===== Stored data

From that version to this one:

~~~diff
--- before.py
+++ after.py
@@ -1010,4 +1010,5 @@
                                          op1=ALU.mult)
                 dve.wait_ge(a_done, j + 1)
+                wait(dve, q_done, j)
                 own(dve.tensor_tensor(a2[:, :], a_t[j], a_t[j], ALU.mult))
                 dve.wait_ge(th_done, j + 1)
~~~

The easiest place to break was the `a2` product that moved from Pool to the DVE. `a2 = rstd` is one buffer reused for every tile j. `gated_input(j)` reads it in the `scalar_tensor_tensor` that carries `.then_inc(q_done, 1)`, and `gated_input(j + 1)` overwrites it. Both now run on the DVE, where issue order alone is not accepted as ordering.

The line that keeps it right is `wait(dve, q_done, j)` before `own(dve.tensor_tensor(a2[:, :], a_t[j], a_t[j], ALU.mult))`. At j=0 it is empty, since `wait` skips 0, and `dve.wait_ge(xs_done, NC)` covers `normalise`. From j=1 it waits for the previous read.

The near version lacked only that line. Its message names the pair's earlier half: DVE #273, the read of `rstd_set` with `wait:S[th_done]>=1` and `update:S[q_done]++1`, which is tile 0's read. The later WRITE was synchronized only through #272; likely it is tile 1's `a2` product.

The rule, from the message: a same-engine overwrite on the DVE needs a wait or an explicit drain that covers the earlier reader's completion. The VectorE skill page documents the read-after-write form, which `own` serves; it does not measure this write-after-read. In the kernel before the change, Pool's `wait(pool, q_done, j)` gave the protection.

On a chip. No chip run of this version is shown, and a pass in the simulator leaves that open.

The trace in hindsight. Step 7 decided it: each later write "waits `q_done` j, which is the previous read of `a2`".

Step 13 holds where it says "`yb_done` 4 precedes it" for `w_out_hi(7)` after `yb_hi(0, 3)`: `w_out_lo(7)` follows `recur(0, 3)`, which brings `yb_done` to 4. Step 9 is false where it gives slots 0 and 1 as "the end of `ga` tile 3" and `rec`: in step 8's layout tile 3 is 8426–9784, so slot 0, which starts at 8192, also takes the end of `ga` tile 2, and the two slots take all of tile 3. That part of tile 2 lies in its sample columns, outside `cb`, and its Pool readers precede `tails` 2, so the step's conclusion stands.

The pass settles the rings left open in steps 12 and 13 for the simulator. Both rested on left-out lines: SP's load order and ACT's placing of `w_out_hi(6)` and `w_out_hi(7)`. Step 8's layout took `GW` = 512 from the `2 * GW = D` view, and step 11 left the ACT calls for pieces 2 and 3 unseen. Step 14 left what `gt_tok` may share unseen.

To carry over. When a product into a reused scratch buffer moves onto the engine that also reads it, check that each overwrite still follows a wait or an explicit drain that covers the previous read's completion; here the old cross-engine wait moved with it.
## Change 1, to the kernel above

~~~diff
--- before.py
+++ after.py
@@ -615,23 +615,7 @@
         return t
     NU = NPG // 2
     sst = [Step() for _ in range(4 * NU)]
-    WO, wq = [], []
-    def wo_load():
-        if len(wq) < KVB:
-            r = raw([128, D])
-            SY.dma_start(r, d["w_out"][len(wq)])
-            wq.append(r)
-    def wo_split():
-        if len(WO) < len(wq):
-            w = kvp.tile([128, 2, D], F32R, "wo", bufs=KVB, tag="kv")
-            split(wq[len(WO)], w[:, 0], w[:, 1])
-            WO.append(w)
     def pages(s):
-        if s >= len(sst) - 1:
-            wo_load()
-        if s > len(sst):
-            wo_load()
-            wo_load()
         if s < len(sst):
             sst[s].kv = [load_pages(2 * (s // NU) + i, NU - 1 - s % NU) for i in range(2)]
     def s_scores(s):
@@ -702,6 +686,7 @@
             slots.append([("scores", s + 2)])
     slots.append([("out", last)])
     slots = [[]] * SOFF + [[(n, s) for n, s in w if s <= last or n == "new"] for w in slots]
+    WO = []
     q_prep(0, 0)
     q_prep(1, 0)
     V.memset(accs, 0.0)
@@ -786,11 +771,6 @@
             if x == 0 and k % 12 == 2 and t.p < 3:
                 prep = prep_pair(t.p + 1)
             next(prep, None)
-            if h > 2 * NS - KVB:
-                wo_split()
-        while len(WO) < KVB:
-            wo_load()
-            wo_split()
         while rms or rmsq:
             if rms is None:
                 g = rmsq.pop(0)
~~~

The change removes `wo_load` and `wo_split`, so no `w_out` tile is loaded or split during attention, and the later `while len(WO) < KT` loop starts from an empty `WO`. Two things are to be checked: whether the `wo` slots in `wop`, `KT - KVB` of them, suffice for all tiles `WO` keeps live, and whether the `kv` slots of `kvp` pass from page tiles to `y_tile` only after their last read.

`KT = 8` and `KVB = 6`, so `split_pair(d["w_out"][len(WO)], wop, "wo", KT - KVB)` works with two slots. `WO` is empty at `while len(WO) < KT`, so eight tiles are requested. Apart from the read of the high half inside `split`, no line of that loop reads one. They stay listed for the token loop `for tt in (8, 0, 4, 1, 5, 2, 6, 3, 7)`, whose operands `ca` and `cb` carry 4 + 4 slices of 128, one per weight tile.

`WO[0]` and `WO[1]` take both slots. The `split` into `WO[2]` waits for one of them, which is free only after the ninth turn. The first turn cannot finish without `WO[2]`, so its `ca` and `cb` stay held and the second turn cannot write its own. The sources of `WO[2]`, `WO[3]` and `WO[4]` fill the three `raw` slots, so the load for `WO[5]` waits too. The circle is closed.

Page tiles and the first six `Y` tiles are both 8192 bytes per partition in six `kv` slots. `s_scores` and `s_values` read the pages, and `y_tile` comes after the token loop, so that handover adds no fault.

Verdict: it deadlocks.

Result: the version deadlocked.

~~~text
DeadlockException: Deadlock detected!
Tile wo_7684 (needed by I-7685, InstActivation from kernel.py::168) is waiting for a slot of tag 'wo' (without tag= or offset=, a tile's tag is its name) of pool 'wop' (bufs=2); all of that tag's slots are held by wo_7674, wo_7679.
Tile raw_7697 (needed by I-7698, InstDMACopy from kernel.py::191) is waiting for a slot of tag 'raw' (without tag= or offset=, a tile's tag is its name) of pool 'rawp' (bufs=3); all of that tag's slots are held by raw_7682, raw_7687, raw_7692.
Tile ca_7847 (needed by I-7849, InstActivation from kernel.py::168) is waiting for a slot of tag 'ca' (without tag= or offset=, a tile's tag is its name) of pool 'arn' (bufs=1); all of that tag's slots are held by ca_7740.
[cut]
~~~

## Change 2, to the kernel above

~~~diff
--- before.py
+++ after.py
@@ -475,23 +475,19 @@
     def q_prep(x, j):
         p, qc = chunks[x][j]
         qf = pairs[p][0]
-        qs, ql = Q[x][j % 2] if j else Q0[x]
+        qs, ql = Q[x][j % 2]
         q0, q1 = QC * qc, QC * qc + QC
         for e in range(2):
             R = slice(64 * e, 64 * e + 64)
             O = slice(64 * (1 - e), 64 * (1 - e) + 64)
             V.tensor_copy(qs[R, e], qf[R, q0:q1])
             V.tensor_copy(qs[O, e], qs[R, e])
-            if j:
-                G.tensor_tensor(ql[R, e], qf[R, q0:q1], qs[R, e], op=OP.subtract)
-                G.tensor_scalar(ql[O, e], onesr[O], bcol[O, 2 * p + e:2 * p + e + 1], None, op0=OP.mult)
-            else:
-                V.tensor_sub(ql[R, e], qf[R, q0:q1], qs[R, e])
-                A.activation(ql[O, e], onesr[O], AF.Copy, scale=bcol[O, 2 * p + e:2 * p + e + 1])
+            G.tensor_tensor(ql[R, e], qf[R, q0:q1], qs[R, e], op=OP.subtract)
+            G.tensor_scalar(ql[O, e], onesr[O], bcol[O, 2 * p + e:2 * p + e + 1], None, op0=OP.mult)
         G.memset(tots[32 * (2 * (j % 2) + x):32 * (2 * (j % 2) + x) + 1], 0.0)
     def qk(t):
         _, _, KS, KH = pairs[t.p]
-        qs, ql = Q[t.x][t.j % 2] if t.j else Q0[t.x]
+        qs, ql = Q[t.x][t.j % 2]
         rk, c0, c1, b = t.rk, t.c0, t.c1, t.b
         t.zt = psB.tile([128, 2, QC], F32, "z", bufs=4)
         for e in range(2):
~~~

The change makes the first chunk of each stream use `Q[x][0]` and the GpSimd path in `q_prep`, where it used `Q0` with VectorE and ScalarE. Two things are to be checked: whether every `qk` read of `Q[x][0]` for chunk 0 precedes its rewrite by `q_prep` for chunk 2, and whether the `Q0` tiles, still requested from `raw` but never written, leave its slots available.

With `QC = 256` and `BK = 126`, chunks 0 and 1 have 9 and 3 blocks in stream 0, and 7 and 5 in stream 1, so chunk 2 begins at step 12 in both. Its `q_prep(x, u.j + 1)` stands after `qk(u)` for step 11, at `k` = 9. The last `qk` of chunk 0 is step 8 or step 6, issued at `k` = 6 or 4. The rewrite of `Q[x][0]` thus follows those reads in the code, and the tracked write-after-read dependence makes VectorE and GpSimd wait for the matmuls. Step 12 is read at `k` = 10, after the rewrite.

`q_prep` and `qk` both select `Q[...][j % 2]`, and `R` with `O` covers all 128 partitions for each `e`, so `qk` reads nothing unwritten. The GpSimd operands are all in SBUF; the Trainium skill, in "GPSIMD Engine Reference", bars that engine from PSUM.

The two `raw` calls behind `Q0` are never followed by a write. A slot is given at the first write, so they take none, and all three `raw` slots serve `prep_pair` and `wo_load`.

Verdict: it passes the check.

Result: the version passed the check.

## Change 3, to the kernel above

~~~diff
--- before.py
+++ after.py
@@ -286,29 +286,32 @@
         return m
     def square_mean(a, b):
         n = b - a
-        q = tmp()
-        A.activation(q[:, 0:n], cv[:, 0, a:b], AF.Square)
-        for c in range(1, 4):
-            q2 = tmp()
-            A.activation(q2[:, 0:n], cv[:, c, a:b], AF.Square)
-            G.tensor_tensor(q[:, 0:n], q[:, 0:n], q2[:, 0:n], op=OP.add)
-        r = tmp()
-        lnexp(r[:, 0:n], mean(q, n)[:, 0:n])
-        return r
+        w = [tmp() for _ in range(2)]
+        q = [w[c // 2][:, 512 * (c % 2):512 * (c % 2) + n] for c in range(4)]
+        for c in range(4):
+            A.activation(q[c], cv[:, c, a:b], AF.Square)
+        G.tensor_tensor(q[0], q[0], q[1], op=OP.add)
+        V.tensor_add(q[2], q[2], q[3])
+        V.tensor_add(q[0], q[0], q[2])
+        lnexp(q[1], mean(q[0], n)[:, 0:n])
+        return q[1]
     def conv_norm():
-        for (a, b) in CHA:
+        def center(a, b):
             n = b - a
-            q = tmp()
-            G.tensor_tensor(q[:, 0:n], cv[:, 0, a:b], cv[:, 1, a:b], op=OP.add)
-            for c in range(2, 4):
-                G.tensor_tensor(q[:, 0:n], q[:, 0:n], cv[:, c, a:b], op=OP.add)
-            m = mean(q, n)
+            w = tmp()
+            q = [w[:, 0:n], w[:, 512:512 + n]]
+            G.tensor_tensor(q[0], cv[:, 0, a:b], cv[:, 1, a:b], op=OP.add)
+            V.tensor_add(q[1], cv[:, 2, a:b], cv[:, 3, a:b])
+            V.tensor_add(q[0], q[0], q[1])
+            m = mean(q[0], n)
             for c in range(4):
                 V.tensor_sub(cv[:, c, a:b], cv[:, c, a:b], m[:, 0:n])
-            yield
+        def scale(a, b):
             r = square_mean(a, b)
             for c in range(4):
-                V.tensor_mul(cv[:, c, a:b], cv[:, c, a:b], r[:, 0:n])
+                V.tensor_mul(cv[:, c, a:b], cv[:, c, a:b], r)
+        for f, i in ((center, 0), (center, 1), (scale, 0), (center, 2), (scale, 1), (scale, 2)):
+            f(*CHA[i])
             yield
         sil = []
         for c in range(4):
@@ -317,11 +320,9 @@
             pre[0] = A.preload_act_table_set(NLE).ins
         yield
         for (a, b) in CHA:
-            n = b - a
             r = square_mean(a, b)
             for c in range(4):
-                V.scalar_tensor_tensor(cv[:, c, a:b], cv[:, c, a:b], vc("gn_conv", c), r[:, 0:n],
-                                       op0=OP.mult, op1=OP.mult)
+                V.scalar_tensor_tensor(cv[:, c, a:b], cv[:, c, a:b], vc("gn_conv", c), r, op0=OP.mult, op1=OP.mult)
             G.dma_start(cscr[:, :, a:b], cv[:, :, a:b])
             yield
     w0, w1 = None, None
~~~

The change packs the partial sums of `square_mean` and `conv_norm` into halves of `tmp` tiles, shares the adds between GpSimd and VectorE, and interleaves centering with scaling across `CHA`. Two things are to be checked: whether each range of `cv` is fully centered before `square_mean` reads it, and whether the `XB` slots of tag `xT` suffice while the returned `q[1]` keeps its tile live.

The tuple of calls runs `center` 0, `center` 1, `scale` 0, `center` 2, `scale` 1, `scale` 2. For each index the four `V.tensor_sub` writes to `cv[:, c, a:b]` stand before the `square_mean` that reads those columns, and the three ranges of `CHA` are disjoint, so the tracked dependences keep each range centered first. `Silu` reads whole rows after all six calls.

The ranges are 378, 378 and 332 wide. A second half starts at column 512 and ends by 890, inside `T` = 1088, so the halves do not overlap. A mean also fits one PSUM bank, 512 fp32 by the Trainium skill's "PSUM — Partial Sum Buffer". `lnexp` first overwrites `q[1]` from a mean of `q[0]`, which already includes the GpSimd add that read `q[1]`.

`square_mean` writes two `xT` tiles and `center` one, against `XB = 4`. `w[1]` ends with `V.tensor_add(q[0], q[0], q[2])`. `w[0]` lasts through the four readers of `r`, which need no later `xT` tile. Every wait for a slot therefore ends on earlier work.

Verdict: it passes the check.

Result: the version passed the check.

==========

_Work instructions_
The job here is to find each line above with the word "simulator" and copy it.

_Result for this exercise_
On a chip. No chip run of this version is shown, and a pass in the simulator leaves that open.
The pass settles the rings left open in steps 12 and 13 for the simulator. Both rested on left-out lines: SP's load order and ACT's placing of `w_out_hi(6)` and `w_out_hi(7)`. Step 8's layout took `GW` = 512 from the `2 * GW = D` view, and step 11 left the ACT calls for pieces 2 and 3 unseen. Step 14 left what `gt_tok` may share unseen.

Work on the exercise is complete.